The problem:
Could you return the data below exactly as it appears?

[[ Material shown, beginning ]]

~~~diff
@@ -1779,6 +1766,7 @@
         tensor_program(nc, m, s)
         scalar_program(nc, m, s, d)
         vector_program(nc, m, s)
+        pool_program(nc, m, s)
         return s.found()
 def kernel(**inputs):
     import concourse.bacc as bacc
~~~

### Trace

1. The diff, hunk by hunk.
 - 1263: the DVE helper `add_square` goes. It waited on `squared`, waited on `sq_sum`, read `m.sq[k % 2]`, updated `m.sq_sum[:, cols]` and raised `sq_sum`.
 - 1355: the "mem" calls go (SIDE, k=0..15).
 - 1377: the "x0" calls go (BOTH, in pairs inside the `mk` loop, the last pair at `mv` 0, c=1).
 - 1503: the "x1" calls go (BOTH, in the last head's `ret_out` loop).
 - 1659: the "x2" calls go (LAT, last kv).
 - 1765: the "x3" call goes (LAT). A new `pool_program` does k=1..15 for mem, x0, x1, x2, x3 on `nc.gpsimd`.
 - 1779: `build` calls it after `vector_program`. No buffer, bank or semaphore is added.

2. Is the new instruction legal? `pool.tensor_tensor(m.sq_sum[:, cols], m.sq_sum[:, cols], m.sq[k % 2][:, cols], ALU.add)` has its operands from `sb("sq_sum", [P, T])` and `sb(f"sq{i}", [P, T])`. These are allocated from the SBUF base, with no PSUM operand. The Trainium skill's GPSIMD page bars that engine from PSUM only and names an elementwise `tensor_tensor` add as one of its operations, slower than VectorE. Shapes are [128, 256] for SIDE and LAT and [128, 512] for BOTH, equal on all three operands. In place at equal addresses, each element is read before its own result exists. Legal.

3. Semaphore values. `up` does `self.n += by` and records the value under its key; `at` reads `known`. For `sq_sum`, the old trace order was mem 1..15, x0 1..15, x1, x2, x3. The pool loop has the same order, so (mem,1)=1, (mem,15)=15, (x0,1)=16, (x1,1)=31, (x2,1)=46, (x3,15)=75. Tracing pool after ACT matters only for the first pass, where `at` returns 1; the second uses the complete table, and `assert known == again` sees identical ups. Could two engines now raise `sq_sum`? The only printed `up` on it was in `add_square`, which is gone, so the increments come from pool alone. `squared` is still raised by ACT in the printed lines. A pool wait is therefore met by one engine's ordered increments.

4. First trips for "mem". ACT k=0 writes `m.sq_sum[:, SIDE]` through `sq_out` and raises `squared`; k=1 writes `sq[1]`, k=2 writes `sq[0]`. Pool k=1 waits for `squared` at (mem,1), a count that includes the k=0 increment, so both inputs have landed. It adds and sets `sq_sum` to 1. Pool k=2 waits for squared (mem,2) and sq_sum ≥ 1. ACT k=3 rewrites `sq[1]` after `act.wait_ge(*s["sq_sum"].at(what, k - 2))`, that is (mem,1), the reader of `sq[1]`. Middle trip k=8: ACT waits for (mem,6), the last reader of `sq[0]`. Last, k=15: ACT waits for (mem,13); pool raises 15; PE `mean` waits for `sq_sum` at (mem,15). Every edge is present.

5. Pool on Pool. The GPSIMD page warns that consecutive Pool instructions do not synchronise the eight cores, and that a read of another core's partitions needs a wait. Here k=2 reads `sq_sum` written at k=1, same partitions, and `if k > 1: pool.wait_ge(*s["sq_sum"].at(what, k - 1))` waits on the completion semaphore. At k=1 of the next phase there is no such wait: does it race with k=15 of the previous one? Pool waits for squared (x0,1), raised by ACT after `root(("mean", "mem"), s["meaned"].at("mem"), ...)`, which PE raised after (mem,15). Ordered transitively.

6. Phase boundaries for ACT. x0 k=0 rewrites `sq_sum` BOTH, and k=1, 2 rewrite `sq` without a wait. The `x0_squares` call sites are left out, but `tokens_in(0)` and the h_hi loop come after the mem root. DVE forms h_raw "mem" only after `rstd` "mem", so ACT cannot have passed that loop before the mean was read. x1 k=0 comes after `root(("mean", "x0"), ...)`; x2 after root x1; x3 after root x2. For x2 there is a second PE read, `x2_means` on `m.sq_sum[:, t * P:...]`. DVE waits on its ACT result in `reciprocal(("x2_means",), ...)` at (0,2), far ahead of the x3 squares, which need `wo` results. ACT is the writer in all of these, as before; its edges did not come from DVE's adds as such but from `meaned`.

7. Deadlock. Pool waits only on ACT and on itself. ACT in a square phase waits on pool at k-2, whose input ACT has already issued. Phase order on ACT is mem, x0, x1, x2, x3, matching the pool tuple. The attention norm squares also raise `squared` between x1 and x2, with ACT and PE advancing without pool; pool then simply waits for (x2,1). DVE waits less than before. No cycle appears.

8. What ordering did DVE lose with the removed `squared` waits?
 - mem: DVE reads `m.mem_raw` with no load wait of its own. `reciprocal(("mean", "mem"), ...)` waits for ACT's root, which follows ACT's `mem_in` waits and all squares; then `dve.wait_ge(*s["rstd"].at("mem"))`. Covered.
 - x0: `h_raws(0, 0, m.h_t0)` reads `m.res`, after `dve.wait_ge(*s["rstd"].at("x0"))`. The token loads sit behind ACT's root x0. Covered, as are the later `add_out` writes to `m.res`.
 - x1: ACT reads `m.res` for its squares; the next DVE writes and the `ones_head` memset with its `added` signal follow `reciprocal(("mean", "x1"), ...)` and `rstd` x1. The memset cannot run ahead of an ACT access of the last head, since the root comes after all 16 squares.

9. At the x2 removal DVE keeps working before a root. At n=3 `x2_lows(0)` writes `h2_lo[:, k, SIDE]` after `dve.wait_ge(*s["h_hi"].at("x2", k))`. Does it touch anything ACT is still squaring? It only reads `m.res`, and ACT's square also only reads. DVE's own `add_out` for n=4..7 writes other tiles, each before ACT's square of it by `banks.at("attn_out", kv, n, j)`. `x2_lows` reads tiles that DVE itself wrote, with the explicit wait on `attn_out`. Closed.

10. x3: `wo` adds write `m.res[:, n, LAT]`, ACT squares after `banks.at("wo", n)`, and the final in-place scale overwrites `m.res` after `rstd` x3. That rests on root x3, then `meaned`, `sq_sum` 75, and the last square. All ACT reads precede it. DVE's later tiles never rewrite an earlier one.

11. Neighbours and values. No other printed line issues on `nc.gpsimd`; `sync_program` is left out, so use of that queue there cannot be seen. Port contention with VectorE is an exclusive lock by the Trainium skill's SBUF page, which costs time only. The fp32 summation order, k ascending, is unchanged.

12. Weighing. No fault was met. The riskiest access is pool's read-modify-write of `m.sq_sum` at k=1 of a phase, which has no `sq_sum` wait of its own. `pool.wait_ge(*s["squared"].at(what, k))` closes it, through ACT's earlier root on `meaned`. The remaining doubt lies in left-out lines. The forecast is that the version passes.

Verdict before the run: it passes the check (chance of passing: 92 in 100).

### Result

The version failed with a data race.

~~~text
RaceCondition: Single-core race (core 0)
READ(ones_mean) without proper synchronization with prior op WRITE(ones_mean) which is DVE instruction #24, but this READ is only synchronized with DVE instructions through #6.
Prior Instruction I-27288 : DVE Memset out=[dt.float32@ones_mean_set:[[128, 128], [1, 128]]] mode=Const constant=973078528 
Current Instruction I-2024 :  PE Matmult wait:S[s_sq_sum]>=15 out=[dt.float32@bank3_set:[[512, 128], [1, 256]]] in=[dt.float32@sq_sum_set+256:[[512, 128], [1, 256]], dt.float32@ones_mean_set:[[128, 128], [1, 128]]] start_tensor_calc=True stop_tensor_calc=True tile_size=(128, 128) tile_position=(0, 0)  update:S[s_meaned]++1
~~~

[[ Material shown, end ]]

Task response:
~~~diff
@@ -1779,6 +1766,7 @@
         tensor_program(nc, m, s)
         scalar_program(nc, m, s, d)
         vector_program(nc, m, s)
+        pool_program(nc, m, s)
         return s.found()
 def kernel(**inputs):
     import concourse.bacc as bacc
~~~

### Trace

1. The diff, hunk by hunk.
 - 1263: the DVE helper `add_square` goes. It waited on `squared`, waited on `sq_sum`, read `m.sq[k % 2]`, updated `m.sq_sum[:, cols]` and raised `sq_sum`.
 - 1355: the "mem" calls go (SIDE, k=0..15).
 - 1377: the "x0" calls go (BOTH, in pairs inside the `mk` loop, the last pair at `mv` 0, c=1).
 - 1503: the "x1" calls go (BOTH, in the last head's `ret_out` loop).
 - 1659: the "x2" calls go (LAT, last kv).
 - 1765: the "x3" call goes (LAT). A new `pool_program` does k=1..15 for mem, x0, x1, x2, x3 on `nc.gpsimd`.
 - 1779: `build` calls it after `vector_program`. No buffer, bank or semaphore is added.

2. Is the new instruction legal? `pool.tensor_tensor(m.sq_sum[:, cols], m.sq_sum[:, cols], m.sq[k % 2][:, cols], ALU.add)` has its operands from `sb("sq_sum", [P, T])` and `sb(f"sq{i}", [P, T])`. These are allocated from the SBUF base, with no PSUM operand. The Trainium skill's GPSIMD page bars that engine from PSUM only and names an elementwise `tensor_tensor` add as one of its operations, slower than VectorE. Shapes are [128, 256] for SIDE and LAT and [128, 512] for BOTH, equal on all three operands. In place at equal addresses, each element is read before its own result exists. Legal.

3. Semaphore values. `up` does `self.n += by` and records the value under its key; `at` reads `known`. For `sq_sum`, the old trace order was mem 1..15, x0 1..15, x1, x2, x3. The pool loop has the same order, so (mem,1)=1, (mem,15)=15, (x0,1)=16, (x1,1)=31, (x2,1)=46, (x3,15)=75. Tracing pool after ACT matters only for the first pass, where `at` returns 1; the second uses the complete table, and `assert known == again` sees identical ups. Could two engines now raise `sq_sum`? The only printed `up` on it was in `add_square`, which is gone, so the increments come from pool alone. `squared` is still raised by ACT in the printed lines. A pool wait is therefore met by one engine's ordered increments.

4. First trips for "mem". ACT k=0 writes `m.sq_sum[:, SIDE]` through `sq_out` and raises `squared`; k=1 writes `sq[1]`, k=2 writes `sq[0]`. Pool k=1 waits for `squared` at (mem,1), a count that includes the k=0 increment, so both inputs have landed. It adds and sets `sq_sum` to 1. Pool k=2 waits for squared (mem,2) and sq_sum ≥ 1. ACT k=3 rewrites `sq[1]` after `act.wait_ge(*s["sq_sum"].at(what, k - 2))`, that is (mem,1), the reader of `sq[1]`. Middle trip k=8: ACT waits for (mem,6), the last reader of `sq[0]`. Last, k=15: ACT waits for (mem,13); pool raises 15; PE `mean` waits for `sq_sum` at (mem,15). Every edge is present.

5. Pool on Pool. The GPSIMD page warns that consecutive Pool instructions do not synchronise the eight cores, and that a read of another core's partitions needs a wait. Here k=2 reads `sq_sum` written at k=1, same partitions, and `if k > 1: pool.wait_ge(*s["sq_sum"].at(what, k - 1))` waits on the completion semaphore. At k=1 of the next phase there is no such wait: does it race with k=15 of the previous one? Pool waits for squared (x0,1), raised by ACT after `root(("mean", "mem"), s["meaned"].at("mem"), ...)`, which PE raised after (mem,15). Ordered transitively.

6. Phase boundaries for ACT. x0 k=0 rewrites `sq_sum` BOTH, and k=1, 2 rewrite `sq` without a wait. The `x0_squares` call sites are left out, but `tokens_in(0)` and the h_hi loop come after the mem root. DVE forms h_raw "mem" only after `rstd` "mem", so ACT cannot have passed that loop before the mean was read. x1 k=0 comes after `root(("mean", "x0"), ...)`; x2 after root x1; x3 after root x2. For x2 there is a second PE read, `x2_means` on `m.sq_sum[:, t * P:...]`. DVE waits on its ACT result in `reciprocal(("x2_means",), ...)` at (0,2), far ahead of the x3 squares, which need `wo` results. ACT is the writer in all of these, as before; its edges did not come from DVE's adds as such but from `meaned`.

7. Deadlock. Pool waits only on ACT and on itself. ACT in a square phase waits on pool at k-2, whose input ACT has already issued. Phase order on ACT is mem, x0, x1, x2, x3, matching the pool tuple. The attention norm squares also raise `squared` between x1 and x2, with ACT and PE advancing without pool; pool then simply waits for (x2,1). DVE waits less than before. No cycle appears.

8. What ordering did DVE lose with the removed `squared` waits?
 - mem: DVE reads `m.mem_raw` with no load wait of its own. `reciprocal(("mean", "mem"), ...)` waits for ACT's root, which follows ACT's `mem_in` waits and all squares; then `dve.wait_ge(*s["rstd"].at("mem"))`. Covered.
 - x0: `h_raws(0, 0, m.h_t0)` reads `m.res`, after `dve.wait_ge(*s["rstd"].at("x0"))`. The token loads sit behind ACT's root x0. Covered, as are the later `add_out` writes to `m.res`.
 - x1: ACT reads `m.res` for its squares; the next DVE writes and the `ones_head` memset with its `added` signal follow `reciprocal(("mean", "x1"), ...)` and `rstd` x1. The memset cannot run ahead of an ACT access of the last head, since the root comes after all 16 squares.

9. At the x2 removal DVE keeps working before a root. At n=3 `x2_lows(0)` writes `h2_lo[:, k, SIDE]` after `dve.wait_ge(*s["h_hi"].at("x2", k))`. Does it touch anything ACT is still squaring? It only reads `m.res`, and ACT's square also only reads. DVE's own `add_out` for n=4..7 writes other tiles, each before ACT's square of it by `banks.at("attn_out", kv, n, j)`. `x2_lows` reads tiles that DVE itself wrote, with the explicit wait on `attn_out`. Closed.

10. x3: `wo` adds write `m.res[:, n, LAT]`, ACT squares after `banks.at("wo", n)`, and the final in-place scale overwrites `m.res` after `rstd` x3. That rests on root x3, then `meaned`, `sq_sum` 75, and the last square. All ACT reads precede it. DVE's later tiles never rewrite an earlier one.

11. Neighbours and values. No other printed line issues on `nc.gpsimd`; `sync_program` is left out, so use of that queue there cannot be seen. Port contention with VectorE is an exclusive lock by the Trainium skill's SBUF page, which costs time only. The fp32 summation order, k ascending, is unchanged.

12. Weighing. No fault was met. The riskiest access is pool's read-modify-write of `m.sq_sum` at k=1 of a phase, which has no `sq_sum` wait of its own. `pool.wait_ge(*s["squared"].at(what, k))` closes it, through ACT's earlier root on `meaned`. The remaining doubt lies in left-out lines. The forecast is that the version passes.

Verdict before the run: it passes the check (chance of passing: 92 in 100).

### Result

The version failed with a data race.

~~~text
RaceCondition: Single-core race (core 0)
READ(ones_mean) without proper synchronization with prior op WRITE(ones_mean) which is DVE instruction #24, but this READ is only synchronized with DVE instructions through #6.
Prior Instruction I-27288 : DVE Memset out=[dt.float32@ones_mean_set:[[128, 128], [1, 128]]] mode=Const constant=973078528 
Current Instruction I-2024 :  PE Matmult wait:S[s_sq_sum]>=15 out=[dt.float32@bank3_set:[[512, 128], [1, 256]]] in=[dt.float32@sq_sum_set+256:[[512, 128], [1, 256]], dt.float32@ones_mean_set:[[128, 128], [1, 128]]] start_tensor_calc=True stop_tensor_calc=True tile_size=(128, 128) tile_position=(0, 0)  update:S[s_meaned]++1
~~~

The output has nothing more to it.